What the task requires:
Only these lines of the data below are wanted: the one with "(n0 + e) // 4 + 1)", the one with "mixed // 4 + 1)", and any lines between them, each repeated exactly.
***** The input *****
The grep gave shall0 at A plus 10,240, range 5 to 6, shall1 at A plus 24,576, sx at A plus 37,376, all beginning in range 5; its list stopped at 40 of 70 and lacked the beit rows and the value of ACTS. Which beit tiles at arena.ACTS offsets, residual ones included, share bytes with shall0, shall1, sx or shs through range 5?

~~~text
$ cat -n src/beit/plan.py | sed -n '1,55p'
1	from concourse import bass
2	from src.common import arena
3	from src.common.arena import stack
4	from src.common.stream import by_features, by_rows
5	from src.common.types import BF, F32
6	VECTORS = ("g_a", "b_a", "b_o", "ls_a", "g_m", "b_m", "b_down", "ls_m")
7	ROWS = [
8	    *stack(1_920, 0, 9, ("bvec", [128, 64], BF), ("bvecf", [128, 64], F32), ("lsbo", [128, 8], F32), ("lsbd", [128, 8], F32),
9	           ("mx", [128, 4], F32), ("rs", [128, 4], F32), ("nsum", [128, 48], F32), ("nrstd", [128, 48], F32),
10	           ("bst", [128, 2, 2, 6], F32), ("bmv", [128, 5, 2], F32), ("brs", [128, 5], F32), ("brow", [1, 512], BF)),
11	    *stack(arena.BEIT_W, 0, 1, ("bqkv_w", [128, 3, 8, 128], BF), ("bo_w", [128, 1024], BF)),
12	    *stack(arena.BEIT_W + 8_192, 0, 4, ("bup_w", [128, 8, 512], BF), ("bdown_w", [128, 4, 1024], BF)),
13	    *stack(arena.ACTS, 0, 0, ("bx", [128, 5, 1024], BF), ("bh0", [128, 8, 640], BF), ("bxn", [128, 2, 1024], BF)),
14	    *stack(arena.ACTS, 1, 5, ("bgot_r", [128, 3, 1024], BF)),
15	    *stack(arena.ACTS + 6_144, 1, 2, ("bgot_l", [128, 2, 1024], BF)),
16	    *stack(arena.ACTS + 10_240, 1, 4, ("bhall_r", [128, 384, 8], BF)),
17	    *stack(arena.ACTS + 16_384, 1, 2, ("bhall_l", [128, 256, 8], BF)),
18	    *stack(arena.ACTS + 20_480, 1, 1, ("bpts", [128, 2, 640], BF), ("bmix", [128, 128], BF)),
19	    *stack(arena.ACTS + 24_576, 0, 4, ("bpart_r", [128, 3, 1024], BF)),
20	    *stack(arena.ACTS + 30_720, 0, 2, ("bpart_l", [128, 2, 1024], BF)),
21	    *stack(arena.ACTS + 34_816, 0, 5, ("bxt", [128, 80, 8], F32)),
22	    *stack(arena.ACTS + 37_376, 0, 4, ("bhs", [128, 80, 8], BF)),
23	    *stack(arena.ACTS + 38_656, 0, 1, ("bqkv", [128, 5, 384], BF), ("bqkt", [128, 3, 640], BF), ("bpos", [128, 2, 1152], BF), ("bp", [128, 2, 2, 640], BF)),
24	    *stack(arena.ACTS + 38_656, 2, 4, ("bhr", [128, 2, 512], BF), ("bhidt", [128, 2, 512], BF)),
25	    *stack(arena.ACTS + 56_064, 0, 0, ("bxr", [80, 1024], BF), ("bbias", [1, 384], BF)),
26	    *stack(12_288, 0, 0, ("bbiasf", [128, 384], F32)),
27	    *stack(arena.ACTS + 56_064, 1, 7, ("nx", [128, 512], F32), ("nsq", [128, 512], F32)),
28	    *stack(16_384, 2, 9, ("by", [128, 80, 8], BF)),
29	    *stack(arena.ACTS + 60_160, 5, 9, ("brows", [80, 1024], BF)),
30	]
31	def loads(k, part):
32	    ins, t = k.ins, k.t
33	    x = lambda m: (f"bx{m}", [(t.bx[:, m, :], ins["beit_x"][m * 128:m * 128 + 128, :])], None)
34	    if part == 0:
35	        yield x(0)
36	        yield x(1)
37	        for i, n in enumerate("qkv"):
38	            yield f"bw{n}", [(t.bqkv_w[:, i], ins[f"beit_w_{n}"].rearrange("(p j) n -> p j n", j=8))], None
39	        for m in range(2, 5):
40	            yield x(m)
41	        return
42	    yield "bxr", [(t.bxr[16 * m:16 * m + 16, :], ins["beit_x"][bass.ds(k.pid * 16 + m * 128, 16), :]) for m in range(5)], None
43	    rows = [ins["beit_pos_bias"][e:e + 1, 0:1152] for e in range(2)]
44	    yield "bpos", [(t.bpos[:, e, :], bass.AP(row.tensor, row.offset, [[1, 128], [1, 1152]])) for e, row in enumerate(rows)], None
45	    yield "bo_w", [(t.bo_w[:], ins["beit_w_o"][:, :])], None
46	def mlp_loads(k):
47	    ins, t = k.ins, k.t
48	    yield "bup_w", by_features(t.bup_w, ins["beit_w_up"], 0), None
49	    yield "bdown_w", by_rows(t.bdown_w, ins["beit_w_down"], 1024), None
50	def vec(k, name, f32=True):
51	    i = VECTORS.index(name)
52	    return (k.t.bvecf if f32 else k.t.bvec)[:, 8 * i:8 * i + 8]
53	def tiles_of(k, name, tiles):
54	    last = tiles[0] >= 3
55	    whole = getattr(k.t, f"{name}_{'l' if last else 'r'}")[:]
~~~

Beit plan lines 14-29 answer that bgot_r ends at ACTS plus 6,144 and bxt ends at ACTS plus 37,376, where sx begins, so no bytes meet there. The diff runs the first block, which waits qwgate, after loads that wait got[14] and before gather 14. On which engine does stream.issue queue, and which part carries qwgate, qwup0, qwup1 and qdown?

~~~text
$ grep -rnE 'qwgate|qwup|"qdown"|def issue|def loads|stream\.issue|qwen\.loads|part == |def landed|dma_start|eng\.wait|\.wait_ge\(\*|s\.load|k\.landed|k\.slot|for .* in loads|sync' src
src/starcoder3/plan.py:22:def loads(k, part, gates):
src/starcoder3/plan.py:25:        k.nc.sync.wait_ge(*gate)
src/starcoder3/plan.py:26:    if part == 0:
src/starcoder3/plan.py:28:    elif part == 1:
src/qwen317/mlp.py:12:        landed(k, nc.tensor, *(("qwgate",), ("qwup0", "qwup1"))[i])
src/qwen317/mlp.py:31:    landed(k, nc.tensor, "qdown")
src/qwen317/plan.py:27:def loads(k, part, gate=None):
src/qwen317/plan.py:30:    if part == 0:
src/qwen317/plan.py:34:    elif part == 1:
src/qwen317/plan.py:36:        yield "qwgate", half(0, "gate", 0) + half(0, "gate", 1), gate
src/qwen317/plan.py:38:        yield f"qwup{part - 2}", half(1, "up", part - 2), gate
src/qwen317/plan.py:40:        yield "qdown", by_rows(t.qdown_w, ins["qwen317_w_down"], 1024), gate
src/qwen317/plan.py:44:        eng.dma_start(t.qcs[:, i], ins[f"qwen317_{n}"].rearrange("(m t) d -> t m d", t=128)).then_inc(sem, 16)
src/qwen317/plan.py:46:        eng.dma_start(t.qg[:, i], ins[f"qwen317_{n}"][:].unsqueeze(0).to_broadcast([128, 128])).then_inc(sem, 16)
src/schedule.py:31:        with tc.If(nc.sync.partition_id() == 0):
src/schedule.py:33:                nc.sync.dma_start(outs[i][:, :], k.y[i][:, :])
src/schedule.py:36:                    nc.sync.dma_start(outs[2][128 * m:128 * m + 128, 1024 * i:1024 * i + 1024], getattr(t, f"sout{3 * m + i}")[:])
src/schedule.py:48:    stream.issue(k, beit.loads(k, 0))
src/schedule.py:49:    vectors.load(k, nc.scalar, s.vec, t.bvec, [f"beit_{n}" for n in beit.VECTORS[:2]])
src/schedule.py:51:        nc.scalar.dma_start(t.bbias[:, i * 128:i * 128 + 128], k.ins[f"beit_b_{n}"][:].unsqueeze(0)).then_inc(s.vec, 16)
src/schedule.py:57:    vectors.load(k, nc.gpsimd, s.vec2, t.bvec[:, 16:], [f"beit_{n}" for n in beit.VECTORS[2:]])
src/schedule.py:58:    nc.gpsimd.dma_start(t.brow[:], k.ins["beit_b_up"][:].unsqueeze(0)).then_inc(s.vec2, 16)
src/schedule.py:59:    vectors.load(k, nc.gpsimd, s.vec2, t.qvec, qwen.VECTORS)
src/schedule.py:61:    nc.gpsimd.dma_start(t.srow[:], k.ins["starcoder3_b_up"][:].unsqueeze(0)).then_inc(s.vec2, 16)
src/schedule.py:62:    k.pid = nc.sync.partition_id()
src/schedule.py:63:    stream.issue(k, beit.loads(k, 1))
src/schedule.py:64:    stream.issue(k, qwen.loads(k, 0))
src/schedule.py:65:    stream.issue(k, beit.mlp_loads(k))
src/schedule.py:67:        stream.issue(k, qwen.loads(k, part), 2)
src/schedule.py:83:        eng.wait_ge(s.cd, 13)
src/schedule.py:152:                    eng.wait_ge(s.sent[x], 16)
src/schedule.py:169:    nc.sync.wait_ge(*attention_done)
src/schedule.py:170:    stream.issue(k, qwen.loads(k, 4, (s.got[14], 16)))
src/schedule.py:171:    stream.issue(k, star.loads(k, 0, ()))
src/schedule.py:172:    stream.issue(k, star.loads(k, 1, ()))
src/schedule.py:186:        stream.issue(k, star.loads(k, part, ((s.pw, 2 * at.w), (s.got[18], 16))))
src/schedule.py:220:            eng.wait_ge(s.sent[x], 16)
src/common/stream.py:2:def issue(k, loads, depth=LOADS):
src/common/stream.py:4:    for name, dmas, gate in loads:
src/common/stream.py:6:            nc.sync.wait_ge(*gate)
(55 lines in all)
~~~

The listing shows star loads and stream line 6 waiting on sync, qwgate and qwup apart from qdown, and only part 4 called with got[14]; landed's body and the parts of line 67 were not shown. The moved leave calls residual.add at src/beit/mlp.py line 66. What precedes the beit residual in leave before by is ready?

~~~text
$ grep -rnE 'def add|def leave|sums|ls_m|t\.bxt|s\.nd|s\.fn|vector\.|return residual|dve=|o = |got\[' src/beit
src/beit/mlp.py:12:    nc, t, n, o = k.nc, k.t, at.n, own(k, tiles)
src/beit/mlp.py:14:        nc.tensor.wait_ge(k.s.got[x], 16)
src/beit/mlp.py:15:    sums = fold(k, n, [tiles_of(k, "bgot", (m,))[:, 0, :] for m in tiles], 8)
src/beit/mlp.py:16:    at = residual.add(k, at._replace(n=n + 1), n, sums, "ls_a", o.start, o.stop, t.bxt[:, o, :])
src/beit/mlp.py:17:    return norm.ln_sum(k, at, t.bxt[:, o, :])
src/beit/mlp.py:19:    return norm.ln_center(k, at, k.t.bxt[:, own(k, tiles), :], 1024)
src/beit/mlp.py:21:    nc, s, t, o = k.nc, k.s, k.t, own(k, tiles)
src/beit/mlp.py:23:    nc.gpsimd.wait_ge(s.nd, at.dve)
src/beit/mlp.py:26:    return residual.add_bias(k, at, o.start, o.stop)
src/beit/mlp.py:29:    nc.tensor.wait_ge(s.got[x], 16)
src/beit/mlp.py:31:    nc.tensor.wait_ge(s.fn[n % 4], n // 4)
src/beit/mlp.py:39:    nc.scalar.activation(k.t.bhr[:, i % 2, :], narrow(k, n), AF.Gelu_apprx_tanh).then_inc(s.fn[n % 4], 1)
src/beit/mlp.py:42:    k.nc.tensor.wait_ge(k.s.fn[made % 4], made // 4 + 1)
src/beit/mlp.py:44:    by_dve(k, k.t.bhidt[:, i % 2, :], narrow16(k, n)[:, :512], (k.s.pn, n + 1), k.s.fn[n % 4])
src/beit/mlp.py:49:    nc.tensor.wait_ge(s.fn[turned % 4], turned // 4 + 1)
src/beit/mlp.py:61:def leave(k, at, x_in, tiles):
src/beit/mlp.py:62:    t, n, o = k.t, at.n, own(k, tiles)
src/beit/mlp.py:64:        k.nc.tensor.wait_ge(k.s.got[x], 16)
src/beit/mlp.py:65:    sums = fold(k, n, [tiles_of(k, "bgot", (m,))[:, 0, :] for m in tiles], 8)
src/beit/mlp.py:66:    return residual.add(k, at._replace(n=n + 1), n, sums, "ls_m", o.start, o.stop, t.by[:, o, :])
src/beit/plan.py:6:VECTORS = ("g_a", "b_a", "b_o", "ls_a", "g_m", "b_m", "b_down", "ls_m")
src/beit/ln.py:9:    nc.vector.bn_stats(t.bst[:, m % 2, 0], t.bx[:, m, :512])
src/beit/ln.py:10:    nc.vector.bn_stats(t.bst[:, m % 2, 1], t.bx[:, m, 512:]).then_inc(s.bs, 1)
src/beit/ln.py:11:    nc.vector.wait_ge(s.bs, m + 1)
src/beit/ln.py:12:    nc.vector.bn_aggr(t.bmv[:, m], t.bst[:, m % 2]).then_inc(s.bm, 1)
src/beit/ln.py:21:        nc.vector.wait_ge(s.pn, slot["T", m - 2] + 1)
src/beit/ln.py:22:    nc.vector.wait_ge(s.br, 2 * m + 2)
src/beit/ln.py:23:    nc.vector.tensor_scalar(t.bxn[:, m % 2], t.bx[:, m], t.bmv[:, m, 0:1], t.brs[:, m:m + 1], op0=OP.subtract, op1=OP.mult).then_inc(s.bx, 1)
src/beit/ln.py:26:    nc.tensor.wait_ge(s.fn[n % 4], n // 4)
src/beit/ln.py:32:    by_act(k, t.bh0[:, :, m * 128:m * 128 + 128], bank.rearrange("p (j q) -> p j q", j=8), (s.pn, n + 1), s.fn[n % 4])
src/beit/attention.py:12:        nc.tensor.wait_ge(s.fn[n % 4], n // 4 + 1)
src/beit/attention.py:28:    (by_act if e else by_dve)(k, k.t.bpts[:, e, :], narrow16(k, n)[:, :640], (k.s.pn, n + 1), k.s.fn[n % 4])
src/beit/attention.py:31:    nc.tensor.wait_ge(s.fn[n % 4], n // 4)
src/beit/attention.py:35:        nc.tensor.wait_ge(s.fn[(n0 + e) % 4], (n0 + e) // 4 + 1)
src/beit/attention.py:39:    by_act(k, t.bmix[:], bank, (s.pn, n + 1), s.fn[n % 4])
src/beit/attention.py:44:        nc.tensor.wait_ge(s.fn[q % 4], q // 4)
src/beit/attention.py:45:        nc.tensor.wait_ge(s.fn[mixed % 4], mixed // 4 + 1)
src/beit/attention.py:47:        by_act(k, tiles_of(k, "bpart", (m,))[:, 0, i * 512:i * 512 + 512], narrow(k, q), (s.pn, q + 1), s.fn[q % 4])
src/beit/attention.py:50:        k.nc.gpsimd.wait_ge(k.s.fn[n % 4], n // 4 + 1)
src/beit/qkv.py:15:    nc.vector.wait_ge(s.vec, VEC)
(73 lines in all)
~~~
*****
Answer box:
src/beit/attention.py:35:        nc.tensor.wait_ge(s.fn[(n0 + e) % 4], (n0 + e) // 4 + 1)
src/beit/attention.py:39:    by_act(k, t.bmix[:], bank, (s.pn, n + 1), s.fn[n % 4])
src/beit/attention.py:44:        nc.tensor.wait_ge(s.fn[q % 4], q // 4)
src/beit/attention.py:45:        nc.tensor.wait_ge(s.fn[mixed % 4], mixed // 4 + 1)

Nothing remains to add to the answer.